Data records:
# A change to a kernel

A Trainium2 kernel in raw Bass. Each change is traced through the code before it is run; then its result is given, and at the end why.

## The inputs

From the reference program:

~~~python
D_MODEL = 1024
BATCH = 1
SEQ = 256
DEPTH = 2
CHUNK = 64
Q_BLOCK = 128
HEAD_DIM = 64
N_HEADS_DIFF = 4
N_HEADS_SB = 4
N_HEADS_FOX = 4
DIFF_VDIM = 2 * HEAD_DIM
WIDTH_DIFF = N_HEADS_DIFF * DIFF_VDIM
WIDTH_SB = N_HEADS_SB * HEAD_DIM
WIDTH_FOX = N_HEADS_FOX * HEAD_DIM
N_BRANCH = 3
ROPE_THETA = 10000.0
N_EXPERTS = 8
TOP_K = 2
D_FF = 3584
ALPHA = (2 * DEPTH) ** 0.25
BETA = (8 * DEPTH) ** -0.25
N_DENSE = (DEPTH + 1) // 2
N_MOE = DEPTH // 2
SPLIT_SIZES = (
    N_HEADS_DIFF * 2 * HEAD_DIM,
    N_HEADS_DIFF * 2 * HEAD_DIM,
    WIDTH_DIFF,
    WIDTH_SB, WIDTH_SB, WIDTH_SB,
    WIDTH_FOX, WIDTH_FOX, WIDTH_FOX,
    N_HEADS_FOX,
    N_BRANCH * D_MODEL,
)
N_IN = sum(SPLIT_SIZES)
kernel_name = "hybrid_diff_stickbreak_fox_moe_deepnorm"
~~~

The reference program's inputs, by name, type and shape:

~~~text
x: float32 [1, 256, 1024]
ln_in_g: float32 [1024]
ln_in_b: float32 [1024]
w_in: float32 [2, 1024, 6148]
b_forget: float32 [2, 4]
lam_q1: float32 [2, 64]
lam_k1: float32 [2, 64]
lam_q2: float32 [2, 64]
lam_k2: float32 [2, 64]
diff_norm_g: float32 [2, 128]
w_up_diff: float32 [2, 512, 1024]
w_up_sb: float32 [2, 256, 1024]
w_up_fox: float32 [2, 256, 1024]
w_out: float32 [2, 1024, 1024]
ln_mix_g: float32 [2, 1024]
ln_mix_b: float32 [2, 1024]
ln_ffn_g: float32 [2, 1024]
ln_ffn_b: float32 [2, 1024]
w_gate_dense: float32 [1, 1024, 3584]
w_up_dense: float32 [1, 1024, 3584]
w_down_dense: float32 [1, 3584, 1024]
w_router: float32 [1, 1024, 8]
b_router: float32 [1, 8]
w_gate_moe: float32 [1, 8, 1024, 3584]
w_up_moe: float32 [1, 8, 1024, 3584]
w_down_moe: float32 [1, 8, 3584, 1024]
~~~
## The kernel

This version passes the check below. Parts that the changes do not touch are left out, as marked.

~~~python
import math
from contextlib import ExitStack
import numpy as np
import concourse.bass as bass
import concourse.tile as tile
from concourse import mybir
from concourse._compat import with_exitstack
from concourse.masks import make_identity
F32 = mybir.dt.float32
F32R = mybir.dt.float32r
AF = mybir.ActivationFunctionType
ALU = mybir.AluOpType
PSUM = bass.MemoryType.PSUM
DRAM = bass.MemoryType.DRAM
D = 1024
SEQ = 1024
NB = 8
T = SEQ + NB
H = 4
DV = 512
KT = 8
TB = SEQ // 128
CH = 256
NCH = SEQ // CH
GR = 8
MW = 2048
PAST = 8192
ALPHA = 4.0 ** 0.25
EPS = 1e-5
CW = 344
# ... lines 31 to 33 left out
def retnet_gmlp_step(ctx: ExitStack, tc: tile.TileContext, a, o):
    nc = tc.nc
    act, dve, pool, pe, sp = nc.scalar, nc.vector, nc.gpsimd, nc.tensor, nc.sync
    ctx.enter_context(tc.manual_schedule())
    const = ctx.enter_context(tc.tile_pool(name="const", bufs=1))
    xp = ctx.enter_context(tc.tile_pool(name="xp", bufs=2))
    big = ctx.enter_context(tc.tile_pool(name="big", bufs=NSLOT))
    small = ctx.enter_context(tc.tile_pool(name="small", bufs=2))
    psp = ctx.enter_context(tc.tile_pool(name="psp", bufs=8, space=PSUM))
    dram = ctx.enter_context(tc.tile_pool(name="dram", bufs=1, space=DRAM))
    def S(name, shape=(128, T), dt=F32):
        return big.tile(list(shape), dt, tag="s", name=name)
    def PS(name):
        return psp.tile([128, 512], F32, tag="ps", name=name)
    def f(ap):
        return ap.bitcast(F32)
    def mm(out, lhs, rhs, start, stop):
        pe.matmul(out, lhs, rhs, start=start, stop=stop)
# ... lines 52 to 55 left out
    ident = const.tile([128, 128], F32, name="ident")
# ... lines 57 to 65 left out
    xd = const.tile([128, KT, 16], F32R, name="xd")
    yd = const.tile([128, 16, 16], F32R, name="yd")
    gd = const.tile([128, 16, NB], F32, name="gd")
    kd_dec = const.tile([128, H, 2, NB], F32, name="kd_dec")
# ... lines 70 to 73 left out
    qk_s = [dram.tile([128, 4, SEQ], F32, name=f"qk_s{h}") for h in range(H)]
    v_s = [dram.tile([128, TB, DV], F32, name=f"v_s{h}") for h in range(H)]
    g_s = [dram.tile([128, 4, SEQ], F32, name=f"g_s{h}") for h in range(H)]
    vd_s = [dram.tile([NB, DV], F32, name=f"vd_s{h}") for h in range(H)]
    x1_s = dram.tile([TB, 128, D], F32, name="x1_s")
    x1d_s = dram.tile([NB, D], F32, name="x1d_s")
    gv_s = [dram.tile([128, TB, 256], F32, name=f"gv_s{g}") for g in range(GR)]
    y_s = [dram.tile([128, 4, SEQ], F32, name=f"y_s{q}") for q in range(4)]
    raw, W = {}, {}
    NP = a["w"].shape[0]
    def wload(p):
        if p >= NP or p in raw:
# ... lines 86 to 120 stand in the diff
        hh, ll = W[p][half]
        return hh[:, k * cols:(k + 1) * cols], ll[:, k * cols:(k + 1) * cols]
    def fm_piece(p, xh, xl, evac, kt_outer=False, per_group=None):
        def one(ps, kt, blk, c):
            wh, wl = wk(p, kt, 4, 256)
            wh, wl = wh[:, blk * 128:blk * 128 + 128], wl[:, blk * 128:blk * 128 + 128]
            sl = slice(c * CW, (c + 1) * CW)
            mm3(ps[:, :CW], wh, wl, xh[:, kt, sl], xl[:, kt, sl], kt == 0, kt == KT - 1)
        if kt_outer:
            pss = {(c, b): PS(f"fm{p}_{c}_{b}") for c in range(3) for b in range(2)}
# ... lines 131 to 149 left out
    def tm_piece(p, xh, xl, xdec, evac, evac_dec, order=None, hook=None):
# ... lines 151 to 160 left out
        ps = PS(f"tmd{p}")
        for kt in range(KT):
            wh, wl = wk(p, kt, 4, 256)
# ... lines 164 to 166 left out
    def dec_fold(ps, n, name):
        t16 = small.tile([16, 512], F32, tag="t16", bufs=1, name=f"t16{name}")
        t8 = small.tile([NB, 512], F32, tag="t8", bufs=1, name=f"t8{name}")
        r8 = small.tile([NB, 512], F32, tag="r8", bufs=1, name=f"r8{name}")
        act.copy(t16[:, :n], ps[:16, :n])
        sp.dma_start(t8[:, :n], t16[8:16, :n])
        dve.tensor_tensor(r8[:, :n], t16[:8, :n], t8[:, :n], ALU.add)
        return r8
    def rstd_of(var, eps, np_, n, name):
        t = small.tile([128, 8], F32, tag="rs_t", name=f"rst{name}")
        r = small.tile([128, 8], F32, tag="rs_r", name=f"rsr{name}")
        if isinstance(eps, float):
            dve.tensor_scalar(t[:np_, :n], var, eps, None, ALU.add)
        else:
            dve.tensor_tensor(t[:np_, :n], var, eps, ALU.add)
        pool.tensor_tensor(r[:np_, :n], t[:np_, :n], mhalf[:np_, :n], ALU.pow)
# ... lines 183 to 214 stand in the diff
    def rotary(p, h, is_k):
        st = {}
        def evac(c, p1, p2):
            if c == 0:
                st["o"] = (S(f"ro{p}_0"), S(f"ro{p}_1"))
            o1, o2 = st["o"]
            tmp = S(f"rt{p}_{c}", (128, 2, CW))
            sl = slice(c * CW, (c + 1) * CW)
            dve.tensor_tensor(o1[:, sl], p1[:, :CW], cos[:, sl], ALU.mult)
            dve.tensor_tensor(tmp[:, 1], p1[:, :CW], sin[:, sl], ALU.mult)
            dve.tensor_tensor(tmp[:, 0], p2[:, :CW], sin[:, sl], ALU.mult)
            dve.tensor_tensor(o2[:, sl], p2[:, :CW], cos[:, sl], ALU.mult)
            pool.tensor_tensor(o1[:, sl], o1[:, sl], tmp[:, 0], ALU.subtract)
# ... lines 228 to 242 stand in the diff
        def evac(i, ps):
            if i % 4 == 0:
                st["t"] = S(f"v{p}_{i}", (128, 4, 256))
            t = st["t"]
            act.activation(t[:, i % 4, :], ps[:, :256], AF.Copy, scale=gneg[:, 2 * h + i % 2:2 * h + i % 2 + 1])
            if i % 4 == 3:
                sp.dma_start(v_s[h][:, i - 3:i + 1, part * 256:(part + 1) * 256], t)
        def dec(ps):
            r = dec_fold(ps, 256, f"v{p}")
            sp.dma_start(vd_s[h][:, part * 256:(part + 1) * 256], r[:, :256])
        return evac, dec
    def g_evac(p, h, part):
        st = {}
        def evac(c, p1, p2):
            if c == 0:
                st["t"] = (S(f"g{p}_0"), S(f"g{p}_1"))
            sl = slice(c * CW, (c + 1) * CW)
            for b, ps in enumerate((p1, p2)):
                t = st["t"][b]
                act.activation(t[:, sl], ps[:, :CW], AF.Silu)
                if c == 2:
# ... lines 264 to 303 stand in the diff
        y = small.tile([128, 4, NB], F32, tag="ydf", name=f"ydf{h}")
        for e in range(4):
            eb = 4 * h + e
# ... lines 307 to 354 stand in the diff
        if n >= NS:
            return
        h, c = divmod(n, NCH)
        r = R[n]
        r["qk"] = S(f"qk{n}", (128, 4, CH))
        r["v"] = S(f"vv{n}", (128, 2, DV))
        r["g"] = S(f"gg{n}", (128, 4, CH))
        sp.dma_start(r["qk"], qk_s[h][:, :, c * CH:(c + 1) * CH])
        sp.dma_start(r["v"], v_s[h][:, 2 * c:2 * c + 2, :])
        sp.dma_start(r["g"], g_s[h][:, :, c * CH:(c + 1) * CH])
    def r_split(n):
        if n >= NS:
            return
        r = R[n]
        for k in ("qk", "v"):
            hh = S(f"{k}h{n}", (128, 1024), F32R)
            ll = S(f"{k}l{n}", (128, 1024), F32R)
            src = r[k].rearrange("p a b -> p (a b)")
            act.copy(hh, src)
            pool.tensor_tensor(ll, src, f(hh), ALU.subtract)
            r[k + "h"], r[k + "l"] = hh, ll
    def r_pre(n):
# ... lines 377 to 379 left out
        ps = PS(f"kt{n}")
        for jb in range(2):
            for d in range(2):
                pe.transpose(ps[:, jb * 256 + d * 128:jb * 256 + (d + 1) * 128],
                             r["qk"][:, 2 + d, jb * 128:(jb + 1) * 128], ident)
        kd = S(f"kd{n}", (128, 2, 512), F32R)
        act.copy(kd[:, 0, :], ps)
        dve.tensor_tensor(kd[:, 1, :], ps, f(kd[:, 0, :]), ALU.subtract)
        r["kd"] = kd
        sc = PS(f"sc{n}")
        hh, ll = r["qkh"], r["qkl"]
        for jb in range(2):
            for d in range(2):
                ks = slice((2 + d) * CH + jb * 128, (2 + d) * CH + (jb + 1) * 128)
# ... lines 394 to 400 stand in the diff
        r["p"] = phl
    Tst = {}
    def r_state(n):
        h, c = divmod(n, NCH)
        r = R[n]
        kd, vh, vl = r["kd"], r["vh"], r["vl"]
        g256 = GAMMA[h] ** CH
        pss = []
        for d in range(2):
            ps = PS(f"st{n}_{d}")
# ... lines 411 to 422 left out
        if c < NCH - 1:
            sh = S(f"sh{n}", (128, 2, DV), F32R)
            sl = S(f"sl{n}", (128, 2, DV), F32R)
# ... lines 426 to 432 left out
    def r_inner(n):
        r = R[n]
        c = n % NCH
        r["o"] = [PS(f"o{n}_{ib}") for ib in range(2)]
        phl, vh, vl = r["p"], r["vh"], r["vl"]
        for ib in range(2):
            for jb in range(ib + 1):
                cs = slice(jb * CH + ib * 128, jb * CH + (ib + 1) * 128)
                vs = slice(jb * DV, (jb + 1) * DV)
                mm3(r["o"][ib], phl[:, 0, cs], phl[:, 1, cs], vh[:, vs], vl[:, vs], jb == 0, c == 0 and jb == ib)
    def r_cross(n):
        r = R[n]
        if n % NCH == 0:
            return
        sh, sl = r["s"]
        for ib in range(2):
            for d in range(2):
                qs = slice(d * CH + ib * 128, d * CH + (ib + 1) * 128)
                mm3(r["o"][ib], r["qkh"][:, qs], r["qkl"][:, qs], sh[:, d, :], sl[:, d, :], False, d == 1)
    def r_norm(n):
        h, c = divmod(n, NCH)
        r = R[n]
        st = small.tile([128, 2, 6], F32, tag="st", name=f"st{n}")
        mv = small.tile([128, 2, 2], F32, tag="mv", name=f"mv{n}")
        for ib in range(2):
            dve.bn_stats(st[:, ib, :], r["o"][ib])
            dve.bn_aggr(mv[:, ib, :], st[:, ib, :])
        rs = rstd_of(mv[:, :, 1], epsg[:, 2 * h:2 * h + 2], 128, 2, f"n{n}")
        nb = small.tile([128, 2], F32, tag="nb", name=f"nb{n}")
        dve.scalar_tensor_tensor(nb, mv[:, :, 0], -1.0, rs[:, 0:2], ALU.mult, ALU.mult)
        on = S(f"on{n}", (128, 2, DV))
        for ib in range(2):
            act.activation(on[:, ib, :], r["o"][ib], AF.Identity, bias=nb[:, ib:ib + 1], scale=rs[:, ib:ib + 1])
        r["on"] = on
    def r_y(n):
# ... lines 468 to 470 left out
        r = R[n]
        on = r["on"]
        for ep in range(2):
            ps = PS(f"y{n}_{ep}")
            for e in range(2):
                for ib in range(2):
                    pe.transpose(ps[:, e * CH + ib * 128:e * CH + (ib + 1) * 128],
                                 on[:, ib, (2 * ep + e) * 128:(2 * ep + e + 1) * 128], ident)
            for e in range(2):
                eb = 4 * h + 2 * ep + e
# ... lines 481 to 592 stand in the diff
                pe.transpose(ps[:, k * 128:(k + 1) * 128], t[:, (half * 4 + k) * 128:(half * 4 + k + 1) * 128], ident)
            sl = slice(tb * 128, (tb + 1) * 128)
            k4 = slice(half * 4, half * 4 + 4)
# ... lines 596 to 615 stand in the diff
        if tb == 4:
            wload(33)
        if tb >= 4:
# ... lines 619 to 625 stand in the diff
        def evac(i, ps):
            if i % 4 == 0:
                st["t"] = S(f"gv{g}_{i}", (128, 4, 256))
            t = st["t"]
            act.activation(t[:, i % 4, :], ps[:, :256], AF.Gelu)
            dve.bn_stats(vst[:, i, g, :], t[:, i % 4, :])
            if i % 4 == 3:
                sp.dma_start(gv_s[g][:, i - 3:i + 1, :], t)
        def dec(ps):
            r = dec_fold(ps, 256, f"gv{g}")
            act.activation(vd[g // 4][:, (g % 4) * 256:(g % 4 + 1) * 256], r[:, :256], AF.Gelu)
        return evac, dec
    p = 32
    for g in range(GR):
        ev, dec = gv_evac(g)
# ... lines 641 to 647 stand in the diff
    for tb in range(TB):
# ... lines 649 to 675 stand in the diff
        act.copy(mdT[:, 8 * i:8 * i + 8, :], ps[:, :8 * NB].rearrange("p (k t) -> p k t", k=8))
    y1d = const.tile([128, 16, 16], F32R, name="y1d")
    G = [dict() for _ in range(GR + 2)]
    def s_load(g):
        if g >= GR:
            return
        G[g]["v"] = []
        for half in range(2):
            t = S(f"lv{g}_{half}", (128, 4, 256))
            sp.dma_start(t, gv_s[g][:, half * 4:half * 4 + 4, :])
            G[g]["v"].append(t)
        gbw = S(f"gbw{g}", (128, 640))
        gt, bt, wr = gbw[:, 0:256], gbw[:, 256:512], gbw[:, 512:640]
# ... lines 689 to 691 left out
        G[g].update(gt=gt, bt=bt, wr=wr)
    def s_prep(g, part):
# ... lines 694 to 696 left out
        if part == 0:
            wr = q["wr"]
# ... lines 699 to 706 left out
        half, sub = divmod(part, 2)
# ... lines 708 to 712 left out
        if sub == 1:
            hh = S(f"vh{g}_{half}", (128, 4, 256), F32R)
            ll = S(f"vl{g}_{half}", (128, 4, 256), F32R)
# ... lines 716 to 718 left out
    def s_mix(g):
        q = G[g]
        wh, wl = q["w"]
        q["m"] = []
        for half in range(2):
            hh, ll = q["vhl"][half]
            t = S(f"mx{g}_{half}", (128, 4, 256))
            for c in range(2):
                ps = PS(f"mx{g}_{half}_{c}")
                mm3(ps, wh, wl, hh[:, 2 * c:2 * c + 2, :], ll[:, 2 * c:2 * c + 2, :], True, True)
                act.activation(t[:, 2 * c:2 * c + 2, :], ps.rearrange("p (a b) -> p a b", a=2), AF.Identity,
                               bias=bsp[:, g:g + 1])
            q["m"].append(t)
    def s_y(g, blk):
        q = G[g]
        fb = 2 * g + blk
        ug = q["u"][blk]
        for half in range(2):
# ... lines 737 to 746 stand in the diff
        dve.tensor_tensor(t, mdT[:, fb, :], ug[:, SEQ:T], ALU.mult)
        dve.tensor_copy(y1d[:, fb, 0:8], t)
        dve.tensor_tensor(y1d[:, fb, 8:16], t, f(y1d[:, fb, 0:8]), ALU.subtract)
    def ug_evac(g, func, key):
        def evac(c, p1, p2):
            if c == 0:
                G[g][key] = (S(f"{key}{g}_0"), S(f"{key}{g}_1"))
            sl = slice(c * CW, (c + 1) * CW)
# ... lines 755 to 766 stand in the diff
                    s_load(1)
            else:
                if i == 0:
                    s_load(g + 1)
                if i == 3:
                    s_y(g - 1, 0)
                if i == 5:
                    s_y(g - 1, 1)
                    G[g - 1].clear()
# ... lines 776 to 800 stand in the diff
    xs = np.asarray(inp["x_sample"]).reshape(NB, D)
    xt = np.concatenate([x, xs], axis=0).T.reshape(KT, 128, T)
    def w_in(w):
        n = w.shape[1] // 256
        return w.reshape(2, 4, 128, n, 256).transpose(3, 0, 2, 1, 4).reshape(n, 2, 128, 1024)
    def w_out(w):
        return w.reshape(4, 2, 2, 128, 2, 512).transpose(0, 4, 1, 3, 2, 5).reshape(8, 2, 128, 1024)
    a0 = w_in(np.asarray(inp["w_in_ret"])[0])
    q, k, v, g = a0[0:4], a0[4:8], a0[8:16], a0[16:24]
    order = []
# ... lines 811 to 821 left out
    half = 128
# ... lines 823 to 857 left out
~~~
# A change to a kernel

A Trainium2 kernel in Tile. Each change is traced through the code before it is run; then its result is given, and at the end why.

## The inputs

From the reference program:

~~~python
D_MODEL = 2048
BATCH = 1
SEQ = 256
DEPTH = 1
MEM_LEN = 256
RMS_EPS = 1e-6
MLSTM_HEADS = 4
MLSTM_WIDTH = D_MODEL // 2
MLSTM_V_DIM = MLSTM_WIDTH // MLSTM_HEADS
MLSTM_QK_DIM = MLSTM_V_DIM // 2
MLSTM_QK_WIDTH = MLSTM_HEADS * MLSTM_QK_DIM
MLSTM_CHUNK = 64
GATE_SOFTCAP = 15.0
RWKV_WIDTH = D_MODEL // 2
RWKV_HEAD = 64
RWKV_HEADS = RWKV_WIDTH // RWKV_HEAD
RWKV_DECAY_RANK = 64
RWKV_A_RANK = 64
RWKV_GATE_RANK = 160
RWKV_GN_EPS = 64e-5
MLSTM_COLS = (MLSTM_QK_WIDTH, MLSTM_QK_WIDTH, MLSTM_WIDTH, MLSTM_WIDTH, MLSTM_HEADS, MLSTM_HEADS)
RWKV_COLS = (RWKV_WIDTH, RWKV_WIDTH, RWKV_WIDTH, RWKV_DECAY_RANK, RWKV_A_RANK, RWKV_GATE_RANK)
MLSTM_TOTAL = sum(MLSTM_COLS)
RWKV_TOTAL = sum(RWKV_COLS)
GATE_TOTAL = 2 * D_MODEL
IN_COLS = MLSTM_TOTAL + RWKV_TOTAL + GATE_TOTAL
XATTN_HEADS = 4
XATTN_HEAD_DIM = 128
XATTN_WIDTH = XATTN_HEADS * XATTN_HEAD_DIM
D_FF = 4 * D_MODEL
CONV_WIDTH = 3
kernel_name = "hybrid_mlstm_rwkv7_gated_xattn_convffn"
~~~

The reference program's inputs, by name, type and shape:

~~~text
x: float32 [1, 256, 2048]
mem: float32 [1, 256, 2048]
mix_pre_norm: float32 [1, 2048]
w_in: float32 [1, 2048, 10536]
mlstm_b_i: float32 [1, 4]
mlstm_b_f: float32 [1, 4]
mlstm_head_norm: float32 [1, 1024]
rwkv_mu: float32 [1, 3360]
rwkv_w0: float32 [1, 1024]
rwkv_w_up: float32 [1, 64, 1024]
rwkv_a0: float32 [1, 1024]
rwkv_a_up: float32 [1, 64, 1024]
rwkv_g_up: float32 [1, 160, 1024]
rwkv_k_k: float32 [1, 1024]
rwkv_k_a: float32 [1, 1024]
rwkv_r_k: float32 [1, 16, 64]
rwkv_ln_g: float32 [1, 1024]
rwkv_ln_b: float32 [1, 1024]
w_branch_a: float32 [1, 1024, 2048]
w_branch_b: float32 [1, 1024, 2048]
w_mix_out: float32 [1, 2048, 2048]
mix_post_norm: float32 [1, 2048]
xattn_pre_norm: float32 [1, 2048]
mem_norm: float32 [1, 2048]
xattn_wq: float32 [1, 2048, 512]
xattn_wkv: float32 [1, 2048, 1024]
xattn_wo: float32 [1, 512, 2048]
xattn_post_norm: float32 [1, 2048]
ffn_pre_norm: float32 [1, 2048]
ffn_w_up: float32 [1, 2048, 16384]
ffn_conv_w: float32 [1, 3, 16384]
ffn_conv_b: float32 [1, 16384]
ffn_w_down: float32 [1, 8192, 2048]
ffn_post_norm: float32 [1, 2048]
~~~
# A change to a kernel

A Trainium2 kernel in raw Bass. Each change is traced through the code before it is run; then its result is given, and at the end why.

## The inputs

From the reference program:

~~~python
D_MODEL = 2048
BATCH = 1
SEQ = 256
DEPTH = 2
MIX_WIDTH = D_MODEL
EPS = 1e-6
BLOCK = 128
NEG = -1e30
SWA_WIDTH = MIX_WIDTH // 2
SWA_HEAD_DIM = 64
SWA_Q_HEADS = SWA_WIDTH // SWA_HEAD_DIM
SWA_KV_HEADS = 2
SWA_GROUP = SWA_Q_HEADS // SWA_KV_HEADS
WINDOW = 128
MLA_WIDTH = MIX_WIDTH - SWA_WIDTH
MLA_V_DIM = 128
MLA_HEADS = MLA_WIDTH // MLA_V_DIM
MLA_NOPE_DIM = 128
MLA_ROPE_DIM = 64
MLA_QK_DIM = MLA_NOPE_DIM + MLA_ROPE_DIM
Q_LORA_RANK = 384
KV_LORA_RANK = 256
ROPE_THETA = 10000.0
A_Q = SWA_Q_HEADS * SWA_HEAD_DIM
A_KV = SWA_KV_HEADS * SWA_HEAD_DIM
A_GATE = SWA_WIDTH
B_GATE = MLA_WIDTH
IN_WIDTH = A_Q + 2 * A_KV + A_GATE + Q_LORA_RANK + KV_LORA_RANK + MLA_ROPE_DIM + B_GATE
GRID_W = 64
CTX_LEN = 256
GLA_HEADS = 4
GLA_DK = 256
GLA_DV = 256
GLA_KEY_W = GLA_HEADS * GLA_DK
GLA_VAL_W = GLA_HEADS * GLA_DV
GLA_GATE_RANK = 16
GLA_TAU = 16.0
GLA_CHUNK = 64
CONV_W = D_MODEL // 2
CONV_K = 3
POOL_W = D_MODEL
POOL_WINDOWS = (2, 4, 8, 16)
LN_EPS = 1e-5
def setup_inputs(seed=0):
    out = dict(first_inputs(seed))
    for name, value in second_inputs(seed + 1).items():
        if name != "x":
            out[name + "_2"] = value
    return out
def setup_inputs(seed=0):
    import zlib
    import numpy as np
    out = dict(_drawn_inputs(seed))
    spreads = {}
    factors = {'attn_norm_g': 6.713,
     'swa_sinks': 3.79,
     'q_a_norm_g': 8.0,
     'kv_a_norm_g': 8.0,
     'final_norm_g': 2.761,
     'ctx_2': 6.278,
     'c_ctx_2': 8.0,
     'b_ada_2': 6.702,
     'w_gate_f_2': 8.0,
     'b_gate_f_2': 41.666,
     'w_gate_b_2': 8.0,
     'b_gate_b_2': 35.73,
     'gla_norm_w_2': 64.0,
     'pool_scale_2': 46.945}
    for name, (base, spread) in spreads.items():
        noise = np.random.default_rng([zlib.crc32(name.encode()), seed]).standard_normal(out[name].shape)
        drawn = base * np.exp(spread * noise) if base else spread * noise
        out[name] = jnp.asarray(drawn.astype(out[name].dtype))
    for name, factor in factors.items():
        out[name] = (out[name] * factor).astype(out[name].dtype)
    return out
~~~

* [Work item] Using the records above, find and show each line with the string "base".

* [Result below]
    for name, (base, spread) in spreads.items():
        drawn = base * np.exp(spread * noise) if base else spread * noise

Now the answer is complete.